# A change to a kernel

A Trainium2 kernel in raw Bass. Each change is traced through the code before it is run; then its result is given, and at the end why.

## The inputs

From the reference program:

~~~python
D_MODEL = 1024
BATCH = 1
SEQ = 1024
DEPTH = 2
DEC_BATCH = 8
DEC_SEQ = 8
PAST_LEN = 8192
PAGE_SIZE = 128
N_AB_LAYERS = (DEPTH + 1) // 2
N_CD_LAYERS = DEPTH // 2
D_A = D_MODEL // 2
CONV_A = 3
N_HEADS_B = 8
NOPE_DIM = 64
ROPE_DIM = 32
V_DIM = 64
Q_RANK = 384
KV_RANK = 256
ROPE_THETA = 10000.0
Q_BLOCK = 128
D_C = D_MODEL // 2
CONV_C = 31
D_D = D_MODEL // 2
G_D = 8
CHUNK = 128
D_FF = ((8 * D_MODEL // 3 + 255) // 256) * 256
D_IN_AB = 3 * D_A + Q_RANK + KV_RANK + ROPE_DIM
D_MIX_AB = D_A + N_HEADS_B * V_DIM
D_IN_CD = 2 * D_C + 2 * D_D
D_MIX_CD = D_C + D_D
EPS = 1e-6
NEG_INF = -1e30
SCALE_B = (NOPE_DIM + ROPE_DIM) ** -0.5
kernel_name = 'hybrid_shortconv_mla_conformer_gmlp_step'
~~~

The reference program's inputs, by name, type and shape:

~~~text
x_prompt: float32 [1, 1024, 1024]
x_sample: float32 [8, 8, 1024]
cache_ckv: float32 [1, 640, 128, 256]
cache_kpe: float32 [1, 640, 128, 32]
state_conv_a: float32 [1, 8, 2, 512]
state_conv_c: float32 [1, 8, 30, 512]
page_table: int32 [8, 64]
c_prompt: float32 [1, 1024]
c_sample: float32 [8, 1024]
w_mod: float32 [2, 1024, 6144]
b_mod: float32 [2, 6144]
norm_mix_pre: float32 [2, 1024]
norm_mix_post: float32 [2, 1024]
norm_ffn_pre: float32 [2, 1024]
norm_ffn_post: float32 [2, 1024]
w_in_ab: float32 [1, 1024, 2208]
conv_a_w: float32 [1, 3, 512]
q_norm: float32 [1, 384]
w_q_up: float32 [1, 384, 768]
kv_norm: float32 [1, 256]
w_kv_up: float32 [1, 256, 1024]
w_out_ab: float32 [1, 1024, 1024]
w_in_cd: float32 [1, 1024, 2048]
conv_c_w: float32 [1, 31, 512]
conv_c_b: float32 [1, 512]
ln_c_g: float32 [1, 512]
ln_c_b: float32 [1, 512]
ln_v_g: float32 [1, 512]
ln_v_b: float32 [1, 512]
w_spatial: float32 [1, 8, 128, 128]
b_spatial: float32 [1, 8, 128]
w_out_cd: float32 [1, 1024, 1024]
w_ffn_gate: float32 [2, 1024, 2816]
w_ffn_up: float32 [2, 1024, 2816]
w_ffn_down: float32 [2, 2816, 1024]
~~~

++++++++

_Work request:_ Reproduce exactly the first line of the listing and every line after it, through the one containing "CHUNK = 128". Nothing else belongs in the output.

_Exercise solution:_
# A change to a kernel

A Trainium2 kernel in raw Bass. Each change is traced through the code before it is run; then its result is given, and at the end why.

## The inputs

From the reference program:

~~~python
D_MODEL = 1024
BATCH = 1
SEQ = 1024
DEPTH = 2
DEC_BATCH = 8
DEC_SEQ = 8
PAST_LEN = 8192
PAGE_SIZE = 128
N_AB_LAYERS = (DEPTH + 1) // 2
N_CD_LAYERS = DEPTH // 2
D_A = D_MODEL // 2
CONV_A = 3
N_HEADS_B = 8
NOPE_DIM = 64
ROPE_DIM = 32
V_DIM = 64
Q_RANK = 384
KV_RANK = 256
ROPE_THETA = 10000.0
Q_BLOCK = 128
D_C = D_MODEL // 2
CONV_C = 31
D_D = D_MODEL // 2
G_D = 8
CHUNK = 128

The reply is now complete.